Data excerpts
----

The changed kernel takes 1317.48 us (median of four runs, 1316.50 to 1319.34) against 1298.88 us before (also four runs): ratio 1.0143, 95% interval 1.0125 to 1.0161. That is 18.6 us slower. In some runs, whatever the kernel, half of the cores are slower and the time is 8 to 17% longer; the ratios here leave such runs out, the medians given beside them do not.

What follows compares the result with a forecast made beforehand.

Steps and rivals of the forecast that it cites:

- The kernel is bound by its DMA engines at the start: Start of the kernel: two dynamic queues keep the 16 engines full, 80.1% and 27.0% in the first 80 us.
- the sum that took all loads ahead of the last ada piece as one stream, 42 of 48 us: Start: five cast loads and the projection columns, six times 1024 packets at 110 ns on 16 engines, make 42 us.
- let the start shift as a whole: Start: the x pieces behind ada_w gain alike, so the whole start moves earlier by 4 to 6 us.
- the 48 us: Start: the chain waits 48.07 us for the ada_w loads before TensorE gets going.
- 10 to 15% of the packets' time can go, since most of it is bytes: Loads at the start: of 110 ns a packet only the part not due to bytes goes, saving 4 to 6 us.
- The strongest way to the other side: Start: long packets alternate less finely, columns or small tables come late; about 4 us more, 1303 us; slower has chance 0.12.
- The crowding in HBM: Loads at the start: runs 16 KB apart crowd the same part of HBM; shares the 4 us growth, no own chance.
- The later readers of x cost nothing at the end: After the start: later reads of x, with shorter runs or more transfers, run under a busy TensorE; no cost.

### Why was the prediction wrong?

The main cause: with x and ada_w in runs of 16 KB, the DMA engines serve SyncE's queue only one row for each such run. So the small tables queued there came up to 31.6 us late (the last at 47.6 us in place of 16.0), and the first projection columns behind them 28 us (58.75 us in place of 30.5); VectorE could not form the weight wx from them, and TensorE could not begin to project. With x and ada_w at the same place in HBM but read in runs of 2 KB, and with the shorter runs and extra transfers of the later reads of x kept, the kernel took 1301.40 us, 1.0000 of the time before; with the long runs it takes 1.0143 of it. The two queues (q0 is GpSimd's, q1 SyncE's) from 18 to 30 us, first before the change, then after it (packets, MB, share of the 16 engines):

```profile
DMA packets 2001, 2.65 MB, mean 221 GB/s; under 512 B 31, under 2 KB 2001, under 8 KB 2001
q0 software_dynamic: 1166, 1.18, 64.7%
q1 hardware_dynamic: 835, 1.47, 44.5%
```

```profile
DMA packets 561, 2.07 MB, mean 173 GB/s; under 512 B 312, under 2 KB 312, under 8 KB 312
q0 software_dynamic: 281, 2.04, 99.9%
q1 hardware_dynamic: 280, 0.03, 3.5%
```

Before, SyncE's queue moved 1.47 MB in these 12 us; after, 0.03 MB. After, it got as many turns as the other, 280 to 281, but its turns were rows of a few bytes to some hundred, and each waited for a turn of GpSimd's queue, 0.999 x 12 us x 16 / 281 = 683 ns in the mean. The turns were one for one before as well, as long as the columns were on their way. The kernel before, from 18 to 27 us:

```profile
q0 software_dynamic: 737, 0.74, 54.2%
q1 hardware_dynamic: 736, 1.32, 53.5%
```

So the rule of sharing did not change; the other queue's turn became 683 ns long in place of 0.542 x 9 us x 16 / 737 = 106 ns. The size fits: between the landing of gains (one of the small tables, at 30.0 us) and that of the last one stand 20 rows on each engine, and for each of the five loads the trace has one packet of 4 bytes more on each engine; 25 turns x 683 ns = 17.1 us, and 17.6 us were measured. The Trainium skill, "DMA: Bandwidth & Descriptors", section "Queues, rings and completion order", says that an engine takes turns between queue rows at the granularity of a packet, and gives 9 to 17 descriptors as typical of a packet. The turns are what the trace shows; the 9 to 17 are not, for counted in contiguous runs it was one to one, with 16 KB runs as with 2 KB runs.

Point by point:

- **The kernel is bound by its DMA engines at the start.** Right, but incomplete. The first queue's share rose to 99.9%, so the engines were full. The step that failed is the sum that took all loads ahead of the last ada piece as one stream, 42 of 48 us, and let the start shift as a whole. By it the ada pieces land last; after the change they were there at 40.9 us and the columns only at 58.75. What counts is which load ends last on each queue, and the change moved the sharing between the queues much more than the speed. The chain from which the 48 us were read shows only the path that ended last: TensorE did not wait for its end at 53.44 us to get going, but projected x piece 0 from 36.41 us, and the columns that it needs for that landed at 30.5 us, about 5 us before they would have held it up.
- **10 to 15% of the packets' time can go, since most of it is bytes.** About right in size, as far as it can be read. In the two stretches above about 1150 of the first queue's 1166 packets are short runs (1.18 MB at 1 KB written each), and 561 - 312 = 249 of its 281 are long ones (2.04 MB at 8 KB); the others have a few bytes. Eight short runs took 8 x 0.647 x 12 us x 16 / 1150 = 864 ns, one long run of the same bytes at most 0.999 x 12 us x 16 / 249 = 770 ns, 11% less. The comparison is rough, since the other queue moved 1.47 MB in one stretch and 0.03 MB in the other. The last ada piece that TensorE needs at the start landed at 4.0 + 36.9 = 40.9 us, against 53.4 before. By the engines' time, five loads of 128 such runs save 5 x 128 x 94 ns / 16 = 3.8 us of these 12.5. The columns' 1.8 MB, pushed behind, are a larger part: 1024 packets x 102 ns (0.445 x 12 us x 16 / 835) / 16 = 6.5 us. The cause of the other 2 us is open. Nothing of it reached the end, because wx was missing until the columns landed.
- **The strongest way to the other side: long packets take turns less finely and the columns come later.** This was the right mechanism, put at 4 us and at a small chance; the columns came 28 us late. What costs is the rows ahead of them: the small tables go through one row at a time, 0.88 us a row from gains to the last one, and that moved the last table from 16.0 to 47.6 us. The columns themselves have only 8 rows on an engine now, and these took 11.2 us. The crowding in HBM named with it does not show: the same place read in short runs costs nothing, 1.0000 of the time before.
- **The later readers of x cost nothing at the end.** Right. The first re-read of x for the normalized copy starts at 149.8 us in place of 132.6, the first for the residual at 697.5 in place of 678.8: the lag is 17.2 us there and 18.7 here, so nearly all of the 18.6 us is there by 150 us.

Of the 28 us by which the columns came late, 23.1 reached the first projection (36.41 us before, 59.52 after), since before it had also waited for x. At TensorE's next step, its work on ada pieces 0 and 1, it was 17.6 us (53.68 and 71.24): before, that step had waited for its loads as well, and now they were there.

----

_AIM OF THE TASK_
All records are to be retyped exactly. None may be omitted.

_ANSWER TO THIS TASK_
The changed kernel takes 1317.48 us (median of four runs, 1316.50 to 1319.34) against 1298.88 us before (also four runs): ratio 1.0143, 95% interval 1.0125 to 1.0161. That is 18.6 us slower. In some runs, whatever the kernel, half of the cores are slower and the time is 8 to 17% longer; the ratios here leave such runs out, the medians given beside them do not.

What follows compares the result with a forecast made beforehand.

Steps and rivals of the forecast that it cites:

- The kernel is bound by its DMA engines at the start: Start of the kernel: two dynamic queues keep the 16 engines full, 80.1% and 27.0% in the first 80 us.
- the sum that took all loads ahead of the last ada piece as one stream, 42 of 48 us: Start: five cast loads and the projection columns, six times 1024 packets at 110 ns on 16 engines, make 42 us.
- let the start shift as a whole: Start: the x pieces behind ada_w gain alike, so the whole start moves earlier by 4 to 6 us.
- the 48 us: Start: the chain waits 48.07 us for the ada_w loads before TensorE gets going.
- 10 to 15% of the packets' time can go, since most of it is bytes: Loads at the start: of 110 ns a packet only the part not due to bytes goes, saving 4 to 6 us.
- The strongest way to the other side: Start: long packets alternate less finely, columns or small tables come late; about 4 us more, 1303 us; slower has chance 0.12.
- The crowding in HBM: Loads at the start: runs 16 KB apart crowd the same part of HBM; shares the 4 us growth, no own chance.
- The later readers of x cost nothing at the end: After the start: later reads of x, with shorter runs or more transfers, run under a busy TensorE; no cost.

### Why was the prediction wrong?

The main cause: with x and ada_w in runs of 16 KB, the DMA engines serve SyncE's queue only one row for each such run. So the small tables queued there came up to 31.6 us late (the last at 47.6 us in place of 16.0), and the first projection columns behind them 28 us (58.75 us in place of 30.5); VectorE could not form the weight wx from them, and TensorE could not begin to project. With x and ada_w at the same place in HBM but read in runs of 2 KB, and with the shorter runs and extra transfers of the later reads of x kept, the kernel took 1301.40 us, 1.0000 of the time before; with the long runs it takes 1.0143 of it. The two queues (q0 is GpSimd's, q1 SyncE's) from 18 to 30 us, first before the change, then after it (packets, MB, share of the 16 engines):

```profile
DMA packets 2001, 2.65 MB, mean 221 GB/s; under 512 B 31, under 2 KB 2001, under 8 KB 2001
q0 software_dynamic: 1166, 1.18, 64.7%
q1 hardware_dynamic: 835, 1.47, 44.5%
```

```profile
DMA packets 561, 2.07 MB, mean 173 GB/s; under 512 B 312, under 2 KB 312, under 8 KB 312
q0 software_dynamic: 281, 2.04, 99.9%
q1 hardware_dynamic: 280, 0.03, 3.5%
```

Before, SyncE's queue moved 1.47 MB in these 12 us; after, 0.03 MB. After, it got as many turns as the other, 280 to 281, but its turns were rows of a few bytes to some hundred, and each waited for a turn of GpSimd's queue, 0.999 x 12 us x 16 / 281 = 683 ns in the mean. The turns were one for one before as well, as long as the columns were on their way. The kernel before, from 18 to 27 us:

```profile
q0 software_dynamic: 737, 0.74, 54.2%
q1 hardware_dynamic: 736, 1.32, 53.5%
```

So the rule of sharing did not change; the other queue's turn became 683 ns long in place of 0.542 x 9 us x 16 / 737 = 106 ns. The size fits: between the landing of gains (one of the small tables, at 30.0 us) and that of the last one stand 20 rows on each engine, and for each of the five loads the trace has one packet of 4 bytes more on each engine; 25 turns x 683 ns = 17.1 us, and 17.6 us were measured. The Trainium skill, "DMA: Bandwidth & Descriptors", section "Queues, rings and completion order", says that an engine takes turns between queue rows at the granularity of a packet, and gives 9 to 17 descriptors as typical of a packet. The turns are what the trace shows; the 9 to 17 are not, for counted in contiguous runs it was one to one, with 16 KB runs as with 2 KB runs.

Point by point:

- **The kernel is bound by its DMA engines at the start.** Right, but incomplete. The first queue's share rose to 99.9%, so the engines were full. The step that failed is the sum that took all loads ahead of the last ada piece as one stream, 42 of 48 us, and let the start shift as a whole. By it the ada pieces land last; after the change they were there at 40.9 us and the columns only at 58.75. What counts is which load ends last on each queue, and the change moved the sharing between the queues much more than the speed. The chain from which the 48 us were read shows only the path that ended last: TensorE did not wait for its end at 53.44 us to get going, but projected x piece 0 from 36.41 us, and the columns that it needs for that landed at 30.5 us, about 5 us before they would have held it up.
- **10 to 15% of the packets' time can go, since most of it is bytes.** About right in size, as far as it can be read. In the two stretches above about 1150 of the first queue's 1166 packets are short runs (1.18 MB at 1 KB written each), and 561 - 312 = 249 of its 281 are long ones (2.04 MB at 8 KB); the others have a few bytes. Eight short runs took 8 x 0.647 x 12 us x 16 / 1150 = 864 ns, one long run of the same bytes at most 0.999 x 12 us x 16 / 249 = 770 ns, 11% less. The comparison is rough, since the other queue moved 1.47 MB in one stretch and 0.03 MB in the other. The last ada piece that TensorE needs at the start landed at 4.0 + 36.9 = 40.9 us, against 53.4 before. By the engines' time, five loads of 128 such runs save 5 x 128 x 94 ns / 16 = 3.8 us of these 12.5. The columns' 1.8 MB, pushed behind, are a larger part: 1024 packets x 102 ns (0.445 x 12 us x 16 / 835) / 16 = 6.5 us. The cause of the other 2 us is open. Nothing of it reached the end, because wx was missing until the columns landed.
- **The strongest way to the other side: long packets take turns less finely and the columns come later.** This was the right mechanism, put at 4 us and at a small chance; the columns came 28 us late. What costs is the rows ahead of them: the small tables go through one row at a time, 0.88 us a row from gains to the last one, and that moved the last table from 16.0 to 47.6 us. The columns themselves have only 8 rows on an engine now, and these took 11.2 us. The crowding in HBM named with it does not show: the same place read in short runs costs nothing, 1.0000 of the time before.
- **The later readers of x cost nothing at the end.** Right. The first re-read of x for the normalized copy starts at 149.8 us in place of 132.6, the first for the residual at 697.5 in place of 678.8: the lag is 17.2 us there and 18.7 here, so nearly all of the 18.6 us is there by 150 us.

Of the 28 us by which the columns came late, 23.1 reached the first projection (36.41 us before, 59.52 after), since before it had also waited for x. At TensorE's next step, its work on ada pieces 0 and 1, it was 17.6 us (53.68 and 71.24): before, that step had waited for its loads as well, and now they were there.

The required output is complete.